» **THE TASK**:
Output exactly those lines of the data that lie between the line containing "of the hardware.**" and the final line, both ends counted.

Segment Start: INPUT DATA

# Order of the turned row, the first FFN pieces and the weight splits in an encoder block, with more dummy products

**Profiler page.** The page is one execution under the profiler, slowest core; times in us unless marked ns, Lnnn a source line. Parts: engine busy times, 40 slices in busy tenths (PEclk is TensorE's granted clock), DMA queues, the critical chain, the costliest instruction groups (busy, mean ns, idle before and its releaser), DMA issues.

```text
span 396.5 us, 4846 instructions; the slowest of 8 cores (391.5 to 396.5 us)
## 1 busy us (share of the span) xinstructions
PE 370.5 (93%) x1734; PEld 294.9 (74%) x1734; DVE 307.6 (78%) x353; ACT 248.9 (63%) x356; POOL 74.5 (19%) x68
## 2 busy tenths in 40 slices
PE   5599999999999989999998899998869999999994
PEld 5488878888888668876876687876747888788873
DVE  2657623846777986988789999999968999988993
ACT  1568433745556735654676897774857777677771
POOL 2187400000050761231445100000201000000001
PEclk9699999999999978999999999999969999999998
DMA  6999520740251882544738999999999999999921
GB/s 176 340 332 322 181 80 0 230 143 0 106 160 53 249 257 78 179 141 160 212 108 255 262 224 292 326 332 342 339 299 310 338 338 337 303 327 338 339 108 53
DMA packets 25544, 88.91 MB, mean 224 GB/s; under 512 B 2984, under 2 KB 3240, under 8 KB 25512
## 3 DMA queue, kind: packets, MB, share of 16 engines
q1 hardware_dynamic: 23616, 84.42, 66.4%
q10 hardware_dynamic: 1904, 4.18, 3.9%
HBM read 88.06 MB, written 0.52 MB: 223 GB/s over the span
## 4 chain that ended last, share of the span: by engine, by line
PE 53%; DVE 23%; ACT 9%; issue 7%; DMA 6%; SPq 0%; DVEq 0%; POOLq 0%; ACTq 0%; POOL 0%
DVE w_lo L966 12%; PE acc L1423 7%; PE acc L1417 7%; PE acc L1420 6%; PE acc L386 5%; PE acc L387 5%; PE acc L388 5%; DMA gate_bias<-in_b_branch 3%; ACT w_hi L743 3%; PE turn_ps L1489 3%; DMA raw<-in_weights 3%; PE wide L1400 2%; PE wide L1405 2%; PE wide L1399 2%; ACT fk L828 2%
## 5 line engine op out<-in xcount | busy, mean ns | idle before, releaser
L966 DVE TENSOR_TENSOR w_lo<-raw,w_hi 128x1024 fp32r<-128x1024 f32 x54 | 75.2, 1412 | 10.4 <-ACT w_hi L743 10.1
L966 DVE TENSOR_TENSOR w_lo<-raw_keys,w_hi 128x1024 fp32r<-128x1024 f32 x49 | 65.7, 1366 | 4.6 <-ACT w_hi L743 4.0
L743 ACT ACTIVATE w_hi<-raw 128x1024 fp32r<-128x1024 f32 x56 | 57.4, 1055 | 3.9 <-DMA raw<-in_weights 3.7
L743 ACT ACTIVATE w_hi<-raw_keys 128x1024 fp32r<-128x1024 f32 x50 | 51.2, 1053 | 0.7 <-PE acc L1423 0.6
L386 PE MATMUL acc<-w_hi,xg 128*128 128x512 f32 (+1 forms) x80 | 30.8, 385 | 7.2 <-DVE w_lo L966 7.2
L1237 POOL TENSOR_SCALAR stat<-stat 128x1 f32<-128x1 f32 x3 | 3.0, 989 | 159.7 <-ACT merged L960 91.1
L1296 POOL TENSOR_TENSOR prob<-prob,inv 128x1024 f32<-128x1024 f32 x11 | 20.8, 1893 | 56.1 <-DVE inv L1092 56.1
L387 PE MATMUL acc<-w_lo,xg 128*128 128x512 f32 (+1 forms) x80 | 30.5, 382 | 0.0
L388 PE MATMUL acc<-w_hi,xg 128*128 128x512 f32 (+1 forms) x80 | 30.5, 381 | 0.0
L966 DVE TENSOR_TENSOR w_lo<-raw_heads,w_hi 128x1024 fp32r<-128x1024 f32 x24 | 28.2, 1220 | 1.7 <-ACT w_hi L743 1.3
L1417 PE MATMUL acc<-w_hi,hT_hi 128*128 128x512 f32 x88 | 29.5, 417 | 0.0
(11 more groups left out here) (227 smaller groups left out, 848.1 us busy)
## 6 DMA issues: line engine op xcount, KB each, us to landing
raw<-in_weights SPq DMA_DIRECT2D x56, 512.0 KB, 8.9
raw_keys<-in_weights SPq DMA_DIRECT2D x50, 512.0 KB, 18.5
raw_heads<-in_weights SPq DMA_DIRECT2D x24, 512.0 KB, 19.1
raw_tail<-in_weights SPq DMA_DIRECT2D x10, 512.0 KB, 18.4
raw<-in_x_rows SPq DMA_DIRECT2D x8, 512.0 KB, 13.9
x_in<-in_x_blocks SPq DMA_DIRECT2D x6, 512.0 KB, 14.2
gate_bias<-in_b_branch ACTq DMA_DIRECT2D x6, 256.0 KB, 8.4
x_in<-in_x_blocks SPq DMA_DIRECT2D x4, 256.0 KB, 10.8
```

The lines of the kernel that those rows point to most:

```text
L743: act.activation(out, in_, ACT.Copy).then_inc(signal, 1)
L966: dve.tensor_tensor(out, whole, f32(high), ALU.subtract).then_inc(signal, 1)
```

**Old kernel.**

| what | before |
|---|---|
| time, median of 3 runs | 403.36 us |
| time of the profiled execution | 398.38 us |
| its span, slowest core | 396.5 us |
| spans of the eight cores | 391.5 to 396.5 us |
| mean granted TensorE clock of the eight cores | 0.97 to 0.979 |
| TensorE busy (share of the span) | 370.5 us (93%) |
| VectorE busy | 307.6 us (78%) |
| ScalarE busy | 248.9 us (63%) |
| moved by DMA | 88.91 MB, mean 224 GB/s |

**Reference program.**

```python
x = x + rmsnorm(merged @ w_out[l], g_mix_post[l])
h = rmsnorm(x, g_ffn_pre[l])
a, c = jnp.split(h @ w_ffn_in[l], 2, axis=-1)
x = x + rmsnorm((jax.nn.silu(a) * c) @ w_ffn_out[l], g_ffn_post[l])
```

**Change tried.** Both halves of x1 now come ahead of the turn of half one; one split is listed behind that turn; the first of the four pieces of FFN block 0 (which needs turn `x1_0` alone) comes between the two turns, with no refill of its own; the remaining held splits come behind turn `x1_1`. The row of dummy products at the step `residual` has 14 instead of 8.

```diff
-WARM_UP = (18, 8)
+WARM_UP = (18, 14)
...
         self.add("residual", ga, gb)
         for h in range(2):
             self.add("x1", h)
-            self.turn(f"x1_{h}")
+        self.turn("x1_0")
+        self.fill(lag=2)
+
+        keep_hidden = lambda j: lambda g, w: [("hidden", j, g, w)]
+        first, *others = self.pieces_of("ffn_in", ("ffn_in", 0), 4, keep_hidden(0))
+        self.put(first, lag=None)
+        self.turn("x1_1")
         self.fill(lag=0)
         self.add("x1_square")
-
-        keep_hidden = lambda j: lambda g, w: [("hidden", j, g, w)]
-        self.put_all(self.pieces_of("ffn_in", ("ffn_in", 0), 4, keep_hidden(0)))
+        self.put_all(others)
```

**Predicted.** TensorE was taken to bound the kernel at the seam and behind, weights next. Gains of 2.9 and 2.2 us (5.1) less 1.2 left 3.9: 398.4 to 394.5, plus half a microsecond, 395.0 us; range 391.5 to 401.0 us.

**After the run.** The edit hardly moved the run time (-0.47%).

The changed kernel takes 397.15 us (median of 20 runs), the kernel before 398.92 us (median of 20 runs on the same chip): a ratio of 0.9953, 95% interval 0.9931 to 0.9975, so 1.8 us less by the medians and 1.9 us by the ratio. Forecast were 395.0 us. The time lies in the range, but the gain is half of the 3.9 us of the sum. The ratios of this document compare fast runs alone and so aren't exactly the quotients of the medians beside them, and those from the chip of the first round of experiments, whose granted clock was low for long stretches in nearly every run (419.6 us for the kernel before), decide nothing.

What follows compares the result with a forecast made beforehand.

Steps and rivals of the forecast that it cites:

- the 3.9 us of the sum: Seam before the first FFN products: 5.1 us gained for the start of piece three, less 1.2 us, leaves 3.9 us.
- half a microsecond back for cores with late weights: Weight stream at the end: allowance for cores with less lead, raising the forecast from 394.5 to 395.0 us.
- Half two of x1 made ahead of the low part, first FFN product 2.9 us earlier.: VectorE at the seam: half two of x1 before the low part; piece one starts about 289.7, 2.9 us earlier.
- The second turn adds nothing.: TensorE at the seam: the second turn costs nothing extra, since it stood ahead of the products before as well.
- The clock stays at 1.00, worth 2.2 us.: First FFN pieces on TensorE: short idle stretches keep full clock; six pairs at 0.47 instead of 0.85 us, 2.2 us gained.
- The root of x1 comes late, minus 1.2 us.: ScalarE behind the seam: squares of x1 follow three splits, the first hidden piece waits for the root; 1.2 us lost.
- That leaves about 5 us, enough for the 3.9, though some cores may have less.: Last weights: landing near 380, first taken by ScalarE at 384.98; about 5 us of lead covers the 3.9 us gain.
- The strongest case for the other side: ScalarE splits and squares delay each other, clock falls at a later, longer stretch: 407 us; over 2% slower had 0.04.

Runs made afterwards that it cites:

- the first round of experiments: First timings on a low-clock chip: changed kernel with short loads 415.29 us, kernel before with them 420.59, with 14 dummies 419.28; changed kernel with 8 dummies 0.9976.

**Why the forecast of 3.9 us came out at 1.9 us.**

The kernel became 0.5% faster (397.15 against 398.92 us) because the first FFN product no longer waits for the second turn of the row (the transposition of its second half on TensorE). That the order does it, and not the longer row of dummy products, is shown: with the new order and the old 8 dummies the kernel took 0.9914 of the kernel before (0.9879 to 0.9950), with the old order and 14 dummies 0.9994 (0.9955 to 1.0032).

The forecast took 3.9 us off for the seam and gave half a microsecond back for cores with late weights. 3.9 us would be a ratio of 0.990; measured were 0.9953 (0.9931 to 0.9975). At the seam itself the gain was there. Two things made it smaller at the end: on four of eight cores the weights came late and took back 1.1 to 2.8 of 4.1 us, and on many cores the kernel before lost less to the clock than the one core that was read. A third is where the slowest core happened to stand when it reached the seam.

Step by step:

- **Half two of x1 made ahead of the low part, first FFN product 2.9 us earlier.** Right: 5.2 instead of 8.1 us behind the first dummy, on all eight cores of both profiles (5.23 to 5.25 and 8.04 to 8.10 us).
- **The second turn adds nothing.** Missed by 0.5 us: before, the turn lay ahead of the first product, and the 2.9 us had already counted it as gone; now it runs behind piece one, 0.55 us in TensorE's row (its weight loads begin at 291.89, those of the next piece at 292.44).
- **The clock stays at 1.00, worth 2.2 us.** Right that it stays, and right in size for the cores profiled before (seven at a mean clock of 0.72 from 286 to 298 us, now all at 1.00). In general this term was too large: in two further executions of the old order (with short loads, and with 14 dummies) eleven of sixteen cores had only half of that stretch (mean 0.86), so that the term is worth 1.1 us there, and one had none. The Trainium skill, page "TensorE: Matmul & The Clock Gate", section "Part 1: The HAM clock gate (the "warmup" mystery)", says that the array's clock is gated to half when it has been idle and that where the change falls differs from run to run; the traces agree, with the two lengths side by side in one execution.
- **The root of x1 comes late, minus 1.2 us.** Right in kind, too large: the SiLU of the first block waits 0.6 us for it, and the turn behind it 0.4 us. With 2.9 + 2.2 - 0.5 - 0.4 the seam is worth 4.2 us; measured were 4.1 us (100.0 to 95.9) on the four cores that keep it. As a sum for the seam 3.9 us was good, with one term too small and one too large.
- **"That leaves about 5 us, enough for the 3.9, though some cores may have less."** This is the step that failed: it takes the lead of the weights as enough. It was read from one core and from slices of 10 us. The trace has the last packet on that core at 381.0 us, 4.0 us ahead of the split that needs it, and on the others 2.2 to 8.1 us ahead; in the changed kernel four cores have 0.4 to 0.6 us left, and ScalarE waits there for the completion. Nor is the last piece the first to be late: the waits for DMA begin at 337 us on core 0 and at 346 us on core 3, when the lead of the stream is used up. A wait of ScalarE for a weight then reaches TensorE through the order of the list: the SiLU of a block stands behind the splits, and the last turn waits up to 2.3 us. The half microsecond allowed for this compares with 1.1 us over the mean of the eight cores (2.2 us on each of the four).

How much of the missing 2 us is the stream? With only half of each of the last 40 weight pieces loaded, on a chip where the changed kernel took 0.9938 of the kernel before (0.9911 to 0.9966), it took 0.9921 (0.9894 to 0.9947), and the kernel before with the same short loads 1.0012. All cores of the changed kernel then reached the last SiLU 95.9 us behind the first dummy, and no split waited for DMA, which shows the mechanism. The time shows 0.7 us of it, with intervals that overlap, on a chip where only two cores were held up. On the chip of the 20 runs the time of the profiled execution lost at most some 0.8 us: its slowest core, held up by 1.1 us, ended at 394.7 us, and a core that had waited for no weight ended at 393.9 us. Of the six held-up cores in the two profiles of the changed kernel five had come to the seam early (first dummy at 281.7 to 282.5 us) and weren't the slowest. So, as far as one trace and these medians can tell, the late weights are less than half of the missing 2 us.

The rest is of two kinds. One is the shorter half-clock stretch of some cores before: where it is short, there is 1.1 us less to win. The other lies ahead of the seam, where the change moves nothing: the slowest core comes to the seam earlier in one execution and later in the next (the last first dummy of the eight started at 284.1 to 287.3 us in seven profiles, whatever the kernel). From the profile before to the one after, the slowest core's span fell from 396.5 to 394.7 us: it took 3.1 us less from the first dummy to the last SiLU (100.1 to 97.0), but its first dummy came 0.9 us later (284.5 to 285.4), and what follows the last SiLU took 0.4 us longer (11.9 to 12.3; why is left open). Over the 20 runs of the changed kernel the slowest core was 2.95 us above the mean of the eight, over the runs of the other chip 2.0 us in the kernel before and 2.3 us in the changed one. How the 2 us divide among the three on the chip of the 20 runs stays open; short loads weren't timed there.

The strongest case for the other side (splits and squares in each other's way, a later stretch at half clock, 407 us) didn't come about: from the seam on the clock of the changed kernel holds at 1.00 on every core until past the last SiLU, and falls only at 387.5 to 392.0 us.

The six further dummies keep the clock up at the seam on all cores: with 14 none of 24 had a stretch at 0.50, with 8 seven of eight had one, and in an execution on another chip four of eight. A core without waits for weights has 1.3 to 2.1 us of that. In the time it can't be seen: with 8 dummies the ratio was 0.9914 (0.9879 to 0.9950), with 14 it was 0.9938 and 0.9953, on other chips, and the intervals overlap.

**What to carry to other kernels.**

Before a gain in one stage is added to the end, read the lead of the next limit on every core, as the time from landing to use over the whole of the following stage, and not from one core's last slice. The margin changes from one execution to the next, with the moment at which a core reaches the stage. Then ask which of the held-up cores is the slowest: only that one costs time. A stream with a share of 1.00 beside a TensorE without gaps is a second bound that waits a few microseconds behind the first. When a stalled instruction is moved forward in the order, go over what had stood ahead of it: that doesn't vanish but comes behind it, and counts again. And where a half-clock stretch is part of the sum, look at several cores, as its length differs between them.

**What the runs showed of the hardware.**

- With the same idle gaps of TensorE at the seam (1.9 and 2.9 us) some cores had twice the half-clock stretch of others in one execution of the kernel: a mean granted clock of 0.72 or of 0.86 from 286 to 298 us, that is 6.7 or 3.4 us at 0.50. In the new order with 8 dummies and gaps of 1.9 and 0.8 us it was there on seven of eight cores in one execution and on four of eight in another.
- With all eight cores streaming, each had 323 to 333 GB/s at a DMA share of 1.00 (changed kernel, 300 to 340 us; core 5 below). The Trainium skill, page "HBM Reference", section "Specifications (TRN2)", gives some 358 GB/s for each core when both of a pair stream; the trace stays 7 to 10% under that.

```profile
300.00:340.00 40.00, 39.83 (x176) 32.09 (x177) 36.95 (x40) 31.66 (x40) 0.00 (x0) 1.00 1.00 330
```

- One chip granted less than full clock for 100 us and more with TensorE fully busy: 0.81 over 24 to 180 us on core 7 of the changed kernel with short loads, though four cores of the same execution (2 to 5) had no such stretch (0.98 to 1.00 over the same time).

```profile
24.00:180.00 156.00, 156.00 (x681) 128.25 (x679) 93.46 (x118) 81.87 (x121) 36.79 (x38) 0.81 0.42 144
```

Segment End: INPUT DATA

» **TASK ANSWER**:
**What the runs showed of the hardware.**

- With the same idle gaps of TensorE at the seam (1.9 and 2.9 us) some cores had twice the half-clock stretch of others in one execution of the kernel: a mean granted clock of 0.72 or of 0.86 from 286 to 298 us, that is 6.7 or 3.4 us at 0.50. In the new order with 8 dummies and gaps of 1.9 and 0.8 us it was there on seven of eight cores in one execution and on four of eight in another.
- With all eight cores streaming, each had 323 to 333 GB/s at a DMA share of 1.00 (changed kernel, 300 to 340 us; core 5 below). The Trainium skill, page "HBM Reference", section "Specifications (TRN2)", gives some 358 GB/s for each core when both of a pair stream; the trace stays 7 to 10% under that.

```profile
300.00:340.00 40.00, 39.83 (x176) 32.09 (x177) 36.95 (x40) 31.66 (x40) 0.00 (x0) 1.00 1.00 330
```

- One chip granted less than full clock for 100 us and more with TensorE fully busy: 0.81 over 24 to 180 us on core 7 of the changed kernel with short loads, though four cores of the same execution (2 to 5) had no such stretch (0.98 to 1.00 over the same time).

```profile
24.00:180.00 156.00, 156.00 (x681) 128.25 (x679) 93.46 (x118) 81.87 (x121) 36.79 (x38) 0.81 0.42 144
```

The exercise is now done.